What the exercise asks =>
Filter this material down to the lines that contain the string "xcount", and return those lines.

Records for the exercise Block Start

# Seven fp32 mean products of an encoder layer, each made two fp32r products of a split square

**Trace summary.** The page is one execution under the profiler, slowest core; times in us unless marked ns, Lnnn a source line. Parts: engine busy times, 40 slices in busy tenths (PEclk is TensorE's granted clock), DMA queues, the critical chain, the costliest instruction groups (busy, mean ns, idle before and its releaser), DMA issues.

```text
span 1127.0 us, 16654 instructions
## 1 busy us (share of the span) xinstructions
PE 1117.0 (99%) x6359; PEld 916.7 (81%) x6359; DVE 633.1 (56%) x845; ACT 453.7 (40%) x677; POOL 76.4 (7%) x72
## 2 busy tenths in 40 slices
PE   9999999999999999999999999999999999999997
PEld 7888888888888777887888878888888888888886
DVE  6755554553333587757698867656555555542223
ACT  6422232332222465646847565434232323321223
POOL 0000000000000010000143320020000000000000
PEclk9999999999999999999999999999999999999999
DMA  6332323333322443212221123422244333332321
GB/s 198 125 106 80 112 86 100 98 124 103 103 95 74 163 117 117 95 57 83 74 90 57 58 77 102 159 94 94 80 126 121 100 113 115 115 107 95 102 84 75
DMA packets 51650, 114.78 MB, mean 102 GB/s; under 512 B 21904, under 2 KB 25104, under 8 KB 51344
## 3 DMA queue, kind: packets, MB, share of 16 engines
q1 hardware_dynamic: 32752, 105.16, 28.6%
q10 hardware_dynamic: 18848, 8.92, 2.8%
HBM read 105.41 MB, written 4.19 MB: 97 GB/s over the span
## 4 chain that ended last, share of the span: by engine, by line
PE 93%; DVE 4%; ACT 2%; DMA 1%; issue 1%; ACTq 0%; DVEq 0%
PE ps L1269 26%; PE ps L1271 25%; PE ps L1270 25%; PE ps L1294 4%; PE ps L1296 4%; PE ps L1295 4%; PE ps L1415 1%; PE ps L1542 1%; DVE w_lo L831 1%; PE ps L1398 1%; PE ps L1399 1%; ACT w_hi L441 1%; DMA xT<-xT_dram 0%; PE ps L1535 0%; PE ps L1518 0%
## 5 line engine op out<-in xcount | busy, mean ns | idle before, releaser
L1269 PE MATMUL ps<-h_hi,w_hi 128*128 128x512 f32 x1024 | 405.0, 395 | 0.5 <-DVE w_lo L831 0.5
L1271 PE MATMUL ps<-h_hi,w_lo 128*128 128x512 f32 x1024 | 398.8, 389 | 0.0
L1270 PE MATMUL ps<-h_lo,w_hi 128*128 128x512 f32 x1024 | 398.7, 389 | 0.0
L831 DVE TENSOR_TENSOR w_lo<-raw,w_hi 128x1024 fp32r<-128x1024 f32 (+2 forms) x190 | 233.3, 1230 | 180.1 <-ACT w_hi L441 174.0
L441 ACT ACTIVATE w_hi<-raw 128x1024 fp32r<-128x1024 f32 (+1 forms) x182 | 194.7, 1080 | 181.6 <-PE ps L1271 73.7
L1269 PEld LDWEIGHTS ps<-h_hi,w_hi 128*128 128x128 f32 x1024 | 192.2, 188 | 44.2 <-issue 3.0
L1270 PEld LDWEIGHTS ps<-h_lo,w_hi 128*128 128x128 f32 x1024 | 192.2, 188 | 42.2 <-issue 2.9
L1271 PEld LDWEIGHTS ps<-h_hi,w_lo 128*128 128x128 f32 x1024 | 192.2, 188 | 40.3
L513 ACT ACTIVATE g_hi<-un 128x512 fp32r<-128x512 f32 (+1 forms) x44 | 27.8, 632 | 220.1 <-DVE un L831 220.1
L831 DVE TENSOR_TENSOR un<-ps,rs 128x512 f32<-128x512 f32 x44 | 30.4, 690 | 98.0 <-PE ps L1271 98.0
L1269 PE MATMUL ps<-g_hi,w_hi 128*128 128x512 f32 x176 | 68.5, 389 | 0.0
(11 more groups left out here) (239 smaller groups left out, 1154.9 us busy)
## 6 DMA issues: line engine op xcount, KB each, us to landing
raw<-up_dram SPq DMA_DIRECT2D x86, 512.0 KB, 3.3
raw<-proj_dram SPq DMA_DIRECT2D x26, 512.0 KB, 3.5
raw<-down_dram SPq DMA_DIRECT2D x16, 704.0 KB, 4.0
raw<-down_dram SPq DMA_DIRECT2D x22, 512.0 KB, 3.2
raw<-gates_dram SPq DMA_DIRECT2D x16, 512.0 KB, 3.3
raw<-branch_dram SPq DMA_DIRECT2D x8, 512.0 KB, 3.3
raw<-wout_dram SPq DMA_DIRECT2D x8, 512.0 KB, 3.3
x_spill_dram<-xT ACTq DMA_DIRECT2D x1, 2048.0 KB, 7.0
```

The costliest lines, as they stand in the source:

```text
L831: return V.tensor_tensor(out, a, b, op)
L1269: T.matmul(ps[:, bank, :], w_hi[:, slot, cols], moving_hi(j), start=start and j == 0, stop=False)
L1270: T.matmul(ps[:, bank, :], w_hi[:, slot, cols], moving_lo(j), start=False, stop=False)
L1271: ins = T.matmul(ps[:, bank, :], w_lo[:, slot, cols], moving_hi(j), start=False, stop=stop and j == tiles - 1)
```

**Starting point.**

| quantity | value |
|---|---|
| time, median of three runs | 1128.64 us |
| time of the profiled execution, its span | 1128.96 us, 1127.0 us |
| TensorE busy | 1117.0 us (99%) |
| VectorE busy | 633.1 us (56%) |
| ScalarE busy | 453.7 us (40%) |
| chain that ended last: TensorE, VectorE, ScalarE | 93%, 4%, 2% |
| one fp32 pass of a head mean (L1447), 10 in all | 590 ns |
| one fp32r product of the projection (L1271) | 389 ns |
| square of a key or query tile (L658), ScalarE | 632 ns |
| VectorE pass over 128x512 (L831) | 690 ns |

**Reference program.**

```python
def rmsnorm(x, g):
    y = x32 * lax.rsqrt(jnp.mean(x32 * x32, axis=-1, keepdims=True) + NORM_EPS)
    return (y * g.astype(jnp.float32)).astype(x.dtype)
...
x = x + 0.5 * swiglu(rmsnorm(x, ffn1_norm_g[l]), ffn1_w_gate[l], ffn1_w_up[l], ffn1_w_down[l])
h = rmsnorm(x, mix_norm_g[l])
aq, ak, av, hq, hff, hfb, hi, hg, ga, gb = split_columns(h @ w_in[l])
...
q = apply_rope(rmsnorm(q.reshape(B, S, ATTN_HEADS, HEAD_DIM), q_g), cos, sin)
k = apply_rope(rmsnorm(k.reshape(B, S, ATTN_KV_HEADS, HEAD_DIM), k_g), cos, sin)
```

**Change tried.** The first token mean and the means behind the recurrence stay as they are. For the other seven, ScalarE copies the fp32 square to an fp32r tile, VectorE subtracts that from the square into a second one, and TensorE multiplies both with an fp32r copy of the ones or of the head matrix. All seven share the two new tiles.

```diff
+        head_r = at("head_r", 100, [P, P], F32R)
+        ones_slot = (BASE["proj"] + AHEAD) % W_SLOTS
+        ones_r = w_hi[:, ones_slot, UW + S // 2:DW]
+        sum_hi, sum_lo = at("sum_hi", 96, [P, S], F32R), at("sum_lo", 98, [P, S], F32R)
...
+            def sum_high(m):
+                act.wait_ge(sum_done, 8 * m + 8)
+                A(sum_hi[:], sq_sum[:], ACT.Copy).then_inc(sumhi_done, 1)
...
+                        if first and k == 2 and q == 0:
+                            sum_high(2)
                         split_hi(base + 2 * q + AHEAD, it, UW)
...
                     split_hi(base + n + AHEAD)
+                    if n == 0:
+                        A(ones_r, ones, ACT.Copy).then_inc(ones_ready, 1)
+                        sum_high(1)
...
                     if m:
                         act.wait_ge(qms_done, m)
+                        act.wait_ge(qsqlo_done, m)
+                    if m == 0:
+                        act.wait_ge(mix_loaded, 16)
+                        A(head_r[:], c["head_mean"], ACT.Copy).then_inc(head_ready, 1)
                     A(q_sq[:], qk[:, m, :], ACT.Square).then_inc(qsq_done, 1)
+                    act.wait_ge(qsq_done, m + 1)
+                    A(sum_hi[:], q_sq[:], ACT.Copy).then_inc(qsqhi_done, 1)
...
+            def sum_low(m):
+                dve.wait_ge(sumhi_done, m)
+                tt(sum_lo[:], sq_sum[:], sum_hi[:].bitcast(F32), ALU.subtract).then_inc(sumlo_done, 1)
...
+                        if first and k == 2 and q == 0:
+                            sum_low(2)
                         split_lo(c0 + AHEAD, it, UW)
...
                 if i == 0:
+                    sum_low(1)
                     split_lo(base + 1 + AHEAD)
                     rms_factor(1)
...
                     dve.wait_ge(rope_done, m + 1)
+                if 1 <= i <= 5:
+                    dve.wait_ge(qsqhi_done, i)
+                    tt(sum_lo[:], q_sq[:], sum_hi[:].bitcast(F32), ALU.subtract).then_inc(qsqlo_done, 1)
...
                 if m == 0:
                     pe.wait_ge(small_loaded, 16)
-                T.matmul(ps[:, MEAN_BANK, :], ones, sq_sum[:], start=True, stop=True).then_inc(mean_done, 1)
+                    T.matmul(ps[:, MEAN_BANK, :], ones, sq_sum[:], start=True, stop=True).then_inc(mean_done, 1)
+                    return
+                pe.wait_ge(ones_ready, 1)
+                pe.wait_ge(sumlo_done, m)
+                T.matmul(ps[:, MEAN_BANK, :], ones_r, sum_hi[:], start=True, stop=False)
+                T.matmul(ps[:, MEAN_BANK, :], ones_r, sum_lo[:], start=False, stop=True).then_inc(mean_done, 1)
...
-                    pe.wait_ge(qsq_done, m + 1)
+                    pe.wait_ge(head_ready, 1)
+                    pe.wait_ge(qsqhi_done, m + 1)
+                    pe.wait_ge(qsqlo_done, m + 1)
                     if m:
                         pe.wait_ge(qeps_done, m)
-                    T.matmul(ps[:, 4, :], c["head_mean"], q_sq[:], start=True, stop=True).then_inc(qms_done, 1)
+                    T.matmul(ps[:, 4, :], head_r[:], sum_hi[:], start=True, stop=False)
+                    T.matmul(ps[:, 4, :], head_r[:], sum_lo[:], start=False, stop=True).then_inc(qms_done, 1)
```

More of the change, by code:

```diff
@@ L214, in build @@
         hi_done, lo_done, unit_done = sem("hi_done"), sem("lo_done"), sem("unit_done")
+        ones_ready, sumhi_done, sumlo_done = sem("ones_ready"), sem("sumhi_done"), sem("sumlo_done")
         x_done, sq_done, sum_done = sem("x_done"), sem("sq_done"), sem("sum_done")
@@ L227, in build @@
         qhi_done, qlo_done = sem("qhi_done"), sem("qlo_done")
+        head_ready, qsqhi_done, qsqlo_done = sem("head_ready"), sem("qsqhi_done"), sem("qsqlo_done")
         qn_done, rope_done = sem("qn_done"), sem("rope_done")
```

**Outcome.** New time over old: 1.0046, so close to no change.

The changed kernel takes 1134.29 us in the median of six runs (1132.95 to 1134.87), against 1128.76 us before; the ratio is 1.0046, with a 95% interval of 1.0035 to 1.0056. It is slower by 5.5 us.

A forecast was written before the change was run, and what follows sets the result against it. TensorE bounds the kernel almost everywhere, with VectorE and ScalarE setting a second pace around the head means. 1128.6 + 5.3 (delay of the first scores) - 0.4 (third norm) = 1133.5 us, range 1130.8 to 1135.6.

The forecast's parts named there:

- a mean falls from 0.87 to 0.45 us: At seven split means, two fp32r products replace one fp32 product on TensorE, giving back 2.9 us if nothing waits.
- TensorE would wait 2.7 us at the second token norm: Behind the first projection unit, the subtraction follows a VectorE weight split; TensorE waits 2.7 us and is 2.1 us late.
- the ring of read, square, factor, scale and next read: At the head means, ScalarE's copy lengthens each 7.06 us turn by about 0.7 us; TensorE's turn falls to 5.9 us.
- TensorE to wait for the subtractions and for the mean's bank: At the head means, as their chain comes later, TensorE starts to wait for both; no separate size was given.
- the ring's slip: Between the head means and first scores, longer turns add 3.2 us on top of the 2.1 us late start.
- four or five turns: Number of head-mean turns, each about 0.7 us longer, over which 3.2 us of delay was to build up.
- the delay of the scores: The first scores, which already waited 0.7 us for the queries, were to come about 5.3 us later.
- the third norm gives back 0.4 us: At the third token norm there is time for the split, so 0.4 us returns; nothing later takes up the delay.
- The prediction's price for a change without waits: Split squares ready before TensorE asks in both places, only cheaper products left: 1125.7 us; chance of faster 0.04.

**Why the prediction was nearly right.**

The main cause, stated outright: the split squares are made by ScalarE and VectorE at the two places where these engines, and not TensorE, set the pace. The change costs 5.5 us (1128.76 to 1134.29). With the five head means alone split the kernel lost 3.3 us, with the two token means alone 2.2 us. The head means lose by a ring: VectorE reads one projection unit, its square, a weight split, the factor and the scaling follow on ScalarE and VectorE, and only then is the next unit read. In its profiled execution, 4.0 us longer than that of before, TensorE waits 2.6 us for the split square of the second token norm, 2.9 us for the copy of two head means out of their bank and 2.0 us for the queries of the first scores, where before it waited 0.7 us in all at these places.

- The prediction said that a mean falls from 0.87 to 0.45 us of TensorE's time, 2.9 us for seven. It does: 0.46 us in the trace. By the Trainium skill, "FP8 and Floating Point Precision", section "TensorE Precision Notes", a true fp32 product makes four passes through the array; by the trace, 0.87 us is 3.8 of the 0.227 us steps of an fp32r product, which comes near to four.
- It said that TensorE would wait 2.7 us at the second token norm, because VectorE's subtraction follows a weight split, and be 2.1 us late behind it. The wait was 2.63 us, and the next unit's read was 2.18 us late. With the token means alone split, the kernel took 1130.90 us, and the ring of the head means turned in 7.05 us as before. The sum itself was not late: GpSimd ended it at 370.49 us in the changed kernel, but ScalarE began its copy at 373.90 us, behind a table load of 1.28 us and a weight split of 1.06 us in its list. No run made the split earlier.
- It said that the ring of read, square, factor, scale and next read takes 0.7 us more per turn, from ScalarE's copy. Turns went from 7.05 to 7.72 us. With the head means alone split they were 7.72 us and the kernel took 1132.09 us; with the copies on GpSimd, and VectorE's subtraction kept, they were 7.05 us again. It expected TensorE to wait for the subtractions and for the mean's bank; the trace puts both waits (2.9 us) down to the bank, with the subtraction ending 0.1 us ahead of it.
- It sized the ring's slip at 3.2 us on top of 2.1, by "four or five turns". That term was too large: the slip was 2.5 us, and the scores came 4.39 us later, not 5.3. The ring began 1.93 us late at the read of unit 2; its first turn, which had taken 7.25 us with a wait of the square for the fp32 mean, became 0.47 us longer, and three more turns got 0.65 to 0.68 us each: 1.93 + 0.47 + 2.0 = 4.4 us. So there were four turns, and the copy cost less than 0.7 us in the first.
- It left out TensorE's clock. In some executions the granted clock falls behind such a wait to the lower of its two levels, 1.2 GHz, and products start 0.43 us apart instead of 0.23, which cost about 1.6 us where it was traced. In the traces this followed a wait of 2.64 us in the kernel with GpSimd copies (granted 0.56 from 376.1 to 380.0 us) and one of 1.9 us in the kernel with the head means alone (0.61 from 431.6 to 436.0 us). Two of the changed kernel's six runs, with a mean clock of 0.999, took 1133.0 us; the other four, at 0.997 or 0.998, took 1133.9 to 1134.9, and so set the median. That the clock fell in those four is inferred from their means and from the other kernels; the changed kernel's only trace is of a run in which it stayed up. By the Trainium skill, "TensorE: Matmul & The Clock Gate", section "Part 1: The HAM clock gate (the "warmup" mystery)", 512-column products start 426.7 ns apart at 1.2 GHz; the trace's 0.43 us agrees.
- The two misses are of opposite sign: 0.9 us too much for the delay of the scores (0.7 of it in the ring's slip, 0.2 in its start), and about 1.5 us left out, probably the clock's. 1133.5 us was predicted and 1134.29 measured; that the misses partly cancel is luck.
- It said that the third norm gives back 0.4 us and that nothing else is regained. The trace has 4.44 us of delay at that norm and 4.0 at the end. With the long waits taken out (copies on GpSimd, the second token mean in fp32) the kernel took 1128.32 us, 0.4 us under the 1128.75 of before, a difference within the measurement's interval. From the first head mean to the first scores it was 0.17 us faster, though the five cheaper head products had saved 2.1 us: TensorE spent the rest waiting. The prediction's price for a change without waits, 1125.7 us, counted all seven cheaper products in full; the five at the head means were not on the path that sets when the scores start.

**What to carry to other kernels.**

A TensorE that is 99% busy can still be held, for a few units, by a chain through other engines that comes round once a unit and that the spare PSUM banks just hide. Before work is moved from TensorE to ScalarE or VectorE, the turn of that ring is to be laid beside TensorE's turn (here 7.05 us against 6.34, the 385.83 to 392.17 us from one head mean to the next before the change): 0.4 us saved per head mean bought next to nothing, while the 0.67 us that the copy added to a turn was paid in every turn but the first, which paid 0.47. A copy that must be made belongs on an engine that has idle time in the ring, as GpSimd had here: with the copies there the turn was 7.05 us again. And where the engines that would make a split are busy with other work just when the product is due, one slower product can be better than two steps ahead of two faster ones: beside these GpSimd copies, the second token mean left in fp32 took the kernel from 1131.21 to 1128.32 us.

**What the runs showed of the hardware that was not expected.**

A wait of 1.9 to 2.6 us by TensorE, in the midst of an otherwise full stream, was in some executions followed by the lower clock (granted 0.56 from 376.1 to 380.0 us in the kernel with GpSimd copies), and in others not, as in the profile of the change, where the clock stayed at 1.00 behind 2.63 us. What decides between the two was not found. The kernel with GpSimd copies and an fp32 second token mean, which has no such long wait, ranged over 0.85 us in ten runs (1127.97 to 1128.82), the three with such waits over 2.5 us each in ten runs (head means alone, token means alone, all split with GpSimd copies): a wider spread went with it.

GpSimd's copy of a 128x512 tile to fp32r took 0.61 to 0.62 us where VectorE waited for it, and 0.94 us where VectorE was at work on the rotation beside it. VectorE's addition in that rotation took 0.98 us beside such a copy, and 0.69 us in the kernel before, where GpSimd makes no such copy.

Records for the exercise Block End

Solution to this problem =>
## 5 line engine op out<-in xcount | busy, mean ns | idle before, releaser
## 6 DMA issues: line engine op xcount, KB each, us to landing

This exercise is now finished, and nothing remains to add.